## Work request
Each line in the entries below that holds the string "runs" must be copied.

## Provided data
---*---
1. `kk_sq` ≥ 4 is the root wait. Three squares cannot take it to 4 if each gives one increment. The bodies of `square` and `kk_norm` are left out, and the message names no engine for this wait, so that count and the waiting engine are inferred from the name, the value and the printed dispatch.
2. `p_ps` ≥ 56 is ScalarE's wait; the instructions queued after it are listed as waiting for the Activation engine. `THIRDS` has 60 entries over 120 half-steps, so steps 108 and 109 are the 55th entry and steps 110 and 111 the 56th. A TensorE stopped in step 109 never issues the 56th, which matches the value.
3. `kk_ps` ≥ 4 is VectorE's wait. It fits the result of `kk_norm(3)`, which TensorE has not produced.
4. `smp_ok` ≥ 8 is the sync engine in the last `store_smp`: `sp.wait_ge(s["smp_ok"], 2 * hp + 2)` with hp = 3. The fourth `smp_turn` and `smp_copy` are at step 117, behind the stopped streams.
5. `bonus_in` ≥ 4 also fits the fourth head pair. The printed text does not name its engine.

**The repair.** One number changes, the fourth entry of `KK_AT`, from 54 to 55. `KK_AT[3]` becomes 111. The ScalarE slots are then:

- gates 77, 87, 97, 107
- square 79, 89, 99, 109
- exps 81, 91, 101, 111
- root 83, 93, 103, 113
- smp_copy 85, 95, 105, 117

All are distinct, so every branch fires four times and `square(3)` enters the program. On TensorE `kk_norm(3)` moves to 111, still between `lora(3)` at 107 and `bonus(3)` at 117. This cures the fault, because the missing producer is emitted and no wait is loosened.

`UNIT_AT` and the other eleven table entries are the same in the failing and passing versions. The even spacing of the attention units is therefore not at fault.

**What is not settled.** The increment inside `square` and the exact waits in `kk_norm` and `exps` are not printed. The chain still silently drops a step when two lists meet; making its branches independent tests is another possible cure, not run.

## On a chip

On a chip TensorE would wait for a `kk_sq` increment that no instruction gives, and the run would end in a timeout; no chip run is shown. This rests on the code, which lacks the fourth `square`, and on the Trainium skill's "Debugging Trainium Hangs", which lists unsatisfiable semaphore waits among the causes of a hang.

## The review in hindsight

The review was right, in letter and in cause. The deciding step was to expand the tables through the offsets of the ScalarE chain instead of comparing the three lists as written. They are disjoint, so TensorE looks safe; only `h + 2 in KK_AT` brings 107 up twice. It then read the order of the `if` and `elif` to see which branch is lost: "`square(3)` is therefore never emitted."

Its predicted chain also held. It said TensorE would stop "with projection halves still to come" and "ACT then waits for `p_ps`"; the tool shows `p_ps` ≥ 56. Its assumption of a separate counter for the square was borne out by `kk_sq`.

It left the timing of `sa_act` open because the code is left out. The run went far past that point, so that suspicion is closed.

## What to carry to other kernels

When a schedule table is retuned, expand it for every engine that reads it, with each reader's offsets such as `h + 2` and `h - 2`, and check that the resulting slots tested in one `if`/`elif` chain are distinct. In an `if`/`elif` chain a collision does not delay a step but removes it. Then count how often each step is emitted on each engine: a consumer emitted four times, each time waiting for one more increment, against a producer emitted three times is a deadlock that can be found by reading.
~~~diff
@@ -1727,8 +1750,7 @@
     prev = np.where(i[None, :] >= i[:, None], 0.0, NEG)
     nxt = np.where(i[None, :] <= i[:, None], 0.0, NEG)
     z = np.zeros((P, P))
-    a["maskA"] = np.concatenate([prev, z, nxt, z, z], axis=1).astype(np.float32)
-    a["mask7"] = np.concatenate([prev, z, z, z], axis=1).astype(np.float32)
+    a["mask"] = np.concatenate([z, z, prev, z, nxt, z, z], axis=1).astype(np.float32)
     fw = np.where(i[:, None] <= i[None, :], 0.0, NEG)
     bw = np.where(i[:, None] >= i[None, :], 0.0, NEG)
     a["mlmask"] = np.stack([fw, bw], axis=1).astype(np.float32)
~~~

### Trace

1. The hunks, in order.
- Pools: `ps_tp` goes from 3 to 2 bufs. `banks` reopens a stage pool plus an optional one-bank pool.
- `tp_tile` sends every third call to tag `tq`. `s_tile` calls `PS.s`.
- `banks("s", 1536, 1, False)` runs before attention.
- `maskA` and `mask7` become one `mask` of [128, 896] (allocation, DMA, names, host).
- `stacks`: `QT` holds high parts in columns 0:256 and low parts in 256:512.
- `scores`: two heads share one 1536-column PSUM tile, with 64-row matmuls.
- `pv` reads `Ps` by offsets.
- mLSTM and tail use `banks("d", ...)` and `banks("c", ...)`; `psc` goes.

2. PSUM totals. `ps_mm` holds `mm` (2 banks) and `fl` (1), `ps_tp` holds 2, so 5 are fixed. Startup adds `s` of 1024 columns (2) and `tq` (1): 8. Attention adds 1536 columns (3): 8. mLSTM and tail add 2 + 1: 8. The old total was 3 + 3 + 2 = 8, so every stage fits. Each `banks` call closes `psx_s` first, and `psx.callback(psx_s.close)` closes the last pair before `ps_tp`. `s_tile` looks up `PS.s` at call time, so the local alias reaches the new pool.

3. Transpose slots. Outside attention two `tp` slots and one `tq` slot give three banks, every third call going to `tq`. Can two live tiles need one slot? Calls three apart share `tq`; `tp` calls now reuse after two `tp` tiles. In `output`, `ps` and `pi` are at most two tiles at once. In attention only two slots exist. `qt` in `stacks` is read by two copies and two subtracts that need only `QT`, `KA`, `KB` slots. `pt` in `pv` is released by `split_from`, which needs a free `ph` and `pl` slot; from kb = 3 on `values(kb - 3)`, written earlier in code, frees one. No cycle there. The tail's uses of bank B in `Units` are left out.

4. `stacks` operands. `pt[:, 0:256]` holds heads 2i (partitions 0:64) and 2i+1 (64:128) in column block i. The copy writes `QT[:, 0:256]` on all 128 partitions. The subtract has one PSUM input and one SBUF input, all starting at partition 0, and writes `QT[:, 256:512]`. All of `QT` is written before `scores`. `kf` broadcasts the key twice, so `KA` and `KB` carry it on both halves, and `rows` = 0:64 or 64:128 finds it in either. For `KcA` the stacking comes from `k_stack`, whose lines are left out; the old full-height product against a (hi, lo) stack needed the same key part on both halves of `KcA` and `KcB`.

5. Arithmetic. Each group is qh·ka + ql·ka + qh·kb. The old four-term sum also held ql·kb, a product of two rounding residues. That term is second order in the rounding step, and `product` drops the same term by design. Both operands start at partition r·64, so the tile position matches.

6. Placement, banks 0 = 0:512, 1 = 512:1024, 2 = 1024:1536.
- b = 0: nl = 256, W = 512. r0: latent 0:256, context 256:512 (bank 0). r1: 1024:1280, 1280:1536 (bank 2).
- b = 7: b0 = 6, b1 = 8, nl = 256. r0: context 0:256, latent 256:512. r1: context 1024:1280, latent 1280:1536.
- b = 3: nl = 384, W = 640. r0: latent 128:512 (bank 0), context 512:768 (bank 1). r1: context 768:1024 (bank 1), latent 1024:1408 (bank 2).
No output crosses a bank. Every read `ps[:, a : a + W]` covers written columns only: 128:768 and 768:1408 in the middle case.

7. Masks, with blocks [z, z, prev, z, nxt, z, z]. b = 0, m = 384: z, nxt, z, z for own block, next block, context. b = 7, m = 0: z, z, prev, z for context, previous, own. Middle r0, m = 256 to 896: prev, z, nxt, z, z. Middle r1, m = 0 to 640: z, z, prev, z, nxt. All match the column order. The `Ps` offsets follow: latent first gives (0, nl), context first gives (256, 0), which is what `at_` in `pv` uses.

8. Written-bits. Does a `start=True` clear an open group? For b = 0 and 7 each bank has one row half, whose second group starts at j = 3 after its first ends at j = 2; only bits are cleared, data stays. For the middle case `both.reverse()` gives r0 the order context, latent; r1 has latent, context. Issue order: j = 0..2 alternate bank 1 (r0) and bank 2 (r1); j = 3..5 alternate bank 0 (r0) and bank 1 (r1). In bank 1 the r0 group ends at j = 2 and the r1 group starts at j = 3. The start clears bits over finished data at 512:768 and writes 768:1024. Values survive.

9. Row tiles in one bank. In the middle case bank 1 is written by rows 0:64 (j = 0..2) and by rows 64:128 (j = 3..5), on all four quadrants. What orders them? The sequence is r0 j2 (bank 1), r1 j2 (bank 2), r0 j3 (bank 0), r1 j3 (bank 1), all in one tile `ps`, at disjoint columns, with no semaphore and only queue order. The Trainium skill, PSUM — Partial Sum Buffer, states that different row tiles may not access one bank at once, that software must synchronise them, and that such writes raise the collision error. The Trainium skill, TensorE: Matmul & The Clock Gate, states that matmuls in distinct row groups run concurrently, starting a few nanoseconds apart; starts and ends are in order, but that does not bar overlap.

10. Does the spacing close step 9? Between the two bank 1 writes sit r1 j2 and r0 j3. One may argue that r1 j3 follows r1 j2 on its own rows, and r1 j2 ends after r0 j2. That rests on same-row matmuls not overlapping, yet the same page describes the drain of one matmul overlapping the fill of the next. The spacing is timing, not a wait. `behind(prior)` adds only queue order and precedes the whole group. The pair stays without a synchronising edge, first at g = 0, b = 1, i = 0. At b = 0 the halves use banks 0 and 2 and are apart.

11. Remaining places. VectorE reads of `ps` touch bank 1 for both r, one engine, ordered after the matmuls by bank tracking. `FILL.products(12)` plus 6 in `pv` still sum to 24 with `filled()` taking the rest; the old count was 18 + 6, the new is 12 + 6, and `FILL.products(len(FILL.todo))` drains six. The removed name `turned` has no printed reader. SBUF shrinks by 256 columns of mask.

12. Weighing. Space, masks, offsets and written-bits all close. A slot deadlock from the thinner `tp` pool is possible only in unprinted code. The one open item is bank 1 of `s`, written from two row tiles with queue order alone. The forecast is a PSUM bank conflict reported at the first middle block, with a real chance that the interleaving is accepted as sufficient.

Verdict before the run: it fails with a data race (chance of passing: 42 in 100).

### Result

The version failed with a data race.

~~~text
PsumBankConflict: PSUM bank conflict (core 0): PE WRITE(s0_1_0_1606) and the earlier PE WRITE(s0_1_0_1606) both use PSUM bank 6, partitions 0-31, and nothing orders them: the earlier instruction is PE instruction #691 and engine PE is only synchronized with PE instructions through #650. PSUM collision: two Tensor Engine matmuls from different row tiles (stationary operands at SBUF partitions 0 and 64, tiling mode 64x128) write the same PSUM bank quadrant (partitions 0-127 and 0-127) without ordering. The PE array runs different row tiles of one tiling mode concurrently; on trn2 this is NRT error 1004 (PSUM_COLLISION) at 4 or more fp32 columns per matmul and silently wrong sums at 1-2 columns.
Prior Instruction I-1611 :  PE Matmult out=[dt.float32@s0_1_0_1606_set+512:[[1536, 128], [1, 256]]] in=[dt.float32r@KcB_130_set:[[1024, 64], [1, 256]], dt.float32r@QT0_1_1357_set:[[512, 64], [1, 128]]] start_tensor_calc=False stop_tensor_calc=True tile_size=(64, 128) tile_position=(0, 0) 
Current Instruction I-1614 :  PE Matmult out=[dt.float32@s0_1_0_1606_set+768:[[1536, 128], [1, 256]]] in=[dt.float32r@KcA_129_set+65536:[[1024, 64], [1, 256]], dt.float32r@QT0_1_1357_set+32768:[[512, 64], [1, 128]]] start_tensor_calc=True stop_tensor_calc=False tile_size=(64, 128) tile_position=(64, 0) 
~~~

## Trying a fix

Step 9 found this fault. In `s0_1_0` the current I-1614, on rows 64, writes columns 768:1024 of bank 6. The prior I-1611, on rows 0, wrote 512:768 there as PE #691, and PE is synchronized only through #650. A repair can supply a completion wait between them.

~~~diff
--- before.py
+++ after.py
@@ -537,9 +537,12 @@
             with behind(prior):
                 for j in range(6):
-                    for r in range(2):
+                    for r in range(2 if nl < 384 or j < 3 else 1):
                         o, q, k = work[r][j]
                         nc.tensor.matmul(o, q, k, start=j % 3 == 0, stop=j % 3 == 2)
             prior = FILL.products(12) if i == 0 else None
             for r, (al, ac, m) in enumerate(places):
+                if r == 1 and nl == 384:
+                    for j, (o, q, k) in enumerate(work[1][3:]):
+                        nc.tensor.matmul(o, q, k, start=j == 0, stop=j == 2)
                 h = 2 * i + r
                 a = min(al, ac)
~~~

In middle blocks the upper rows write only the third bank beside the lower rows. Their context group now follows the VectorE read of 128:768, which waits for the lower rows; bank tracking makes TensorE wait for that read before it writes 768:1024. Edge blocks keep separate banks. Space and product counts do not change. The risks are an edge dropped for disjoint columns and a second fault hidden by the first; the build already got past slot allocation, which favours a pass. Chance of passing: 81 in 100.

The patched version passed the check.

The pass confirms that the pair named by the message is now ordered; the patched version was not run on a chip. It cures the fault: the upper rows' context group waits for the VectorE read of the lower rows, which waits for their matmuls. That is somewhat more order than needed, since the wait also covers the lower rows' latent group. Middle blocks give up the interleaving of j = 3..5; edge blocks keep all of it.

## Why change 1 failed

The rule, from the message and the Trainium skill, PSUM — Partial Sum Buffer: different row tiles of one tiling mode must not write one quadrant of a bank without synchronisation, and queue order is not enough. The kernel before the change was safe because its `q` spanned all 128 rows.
---*---
## Your response
- `banks("s", 1536, 1, False)` runs before attention.
PsumBankConflict: PSUM bank conflict (core 0): PE WRITE(s0_1_0_1606) and the earlier PE WRITE(s0_1_0_1606) both use PSUM bank 6, partitions 0-31, and nothing orders them: the earlier instruction is PE instruction #691 and engine PE is only synchronized with PE instructions through #650. PSUM collision: two Tensor Engine matmuls from different row tiles (stationary operands at SBUF partitions 0 and 64, tiling mode 64x128) write the same PSUM bank quadrant (partitions 0-127 and 0-127) without ordering. The PE array runs different row tiles of one tiling mode concurrently; on trn2 this is NRT error 1004 (PSUM_COLLISION) at 4 or more fp32 columns per matmul and silently wrong sums at 1-2 columns.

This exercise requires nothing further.